* _PROBLEM DESCRIPTION_
Locate "lru_b_i: bfloat16 [1, 1024]" in the listing below, then output the line holding it and every line after it, exactly and with nothing else.

-- DATA TO EXAMINE follows --

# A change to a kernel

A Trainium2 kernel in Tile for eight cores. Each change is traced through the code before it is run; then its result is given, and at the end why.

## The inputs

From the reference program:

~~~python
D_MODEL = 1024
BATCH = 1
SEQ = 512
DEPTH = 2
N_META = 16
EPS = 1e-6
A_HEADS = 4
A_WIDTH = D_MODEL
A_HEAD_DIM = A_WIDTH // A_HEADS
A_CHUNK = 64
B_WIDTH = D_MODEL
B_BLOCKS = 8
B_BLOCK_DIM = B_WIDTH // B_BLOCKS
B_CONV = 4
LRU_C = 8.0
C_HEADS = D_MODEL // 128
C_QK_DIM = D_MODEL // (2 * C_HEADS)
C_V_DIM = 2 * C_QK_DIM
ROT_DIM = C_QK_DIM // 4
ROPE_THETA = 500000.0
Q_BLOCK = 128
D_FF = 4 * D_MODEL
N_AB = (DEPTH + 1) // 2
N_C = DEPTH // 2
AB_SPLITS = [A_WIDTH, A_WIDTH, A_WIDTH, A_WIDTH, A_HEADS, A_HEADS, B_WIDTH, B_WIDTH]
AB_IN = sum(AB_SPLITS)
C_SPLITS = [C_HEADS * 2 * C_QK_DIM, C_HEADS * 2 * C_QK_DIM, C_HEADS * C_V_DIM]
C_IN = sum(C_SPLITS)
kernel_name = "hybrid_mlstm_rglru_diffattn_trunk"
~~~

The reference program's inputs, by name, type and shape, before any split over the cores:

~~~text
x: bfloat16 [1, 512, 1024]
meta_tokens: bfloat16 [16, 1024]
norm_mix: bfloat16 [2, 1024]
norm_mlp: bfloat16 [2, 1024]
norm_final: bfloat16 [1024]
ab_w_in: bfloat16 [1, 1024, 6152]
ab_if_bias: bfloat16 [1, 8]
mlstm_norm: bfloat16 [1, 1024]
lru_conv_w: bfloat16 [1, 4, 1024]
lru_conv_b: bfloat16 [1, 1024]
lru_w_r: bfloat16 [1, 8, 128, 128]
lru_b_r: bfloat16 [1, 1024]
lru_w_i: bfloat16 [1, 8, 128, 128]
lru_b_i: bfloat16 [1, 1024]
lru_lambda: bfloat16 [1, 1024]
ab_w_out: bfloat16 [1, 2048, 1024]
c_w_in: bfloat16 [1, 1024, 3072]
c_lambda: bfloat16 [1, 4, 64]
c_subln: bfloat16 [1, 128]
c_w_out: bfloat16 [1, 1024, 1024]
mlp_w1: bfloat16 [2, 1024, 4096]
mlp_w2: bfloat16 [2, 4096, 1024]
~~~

-- DATA TO EXAMINE concluded --

* _EXERCISE SOLUTION_
lru_b_i: bfloat16 [1, 1024]
lru_lambda: bfloat16 [1, 1024]
ab_w_out: bfloat16 [1, 2048, 1024]
c_w_in: bfloat16 [1, 1024, 3072]
c_lambda: bfloat16 [1, 4, 64]
c_subln: bfloat16 [1, 128]
c_w_out: bfloat16 [1, 1024, 1024]
mlp_w1: bfloat16 [2, 1024, 4096]
mlp_w2: bfloat16 [2, 4096, 1024]
~~~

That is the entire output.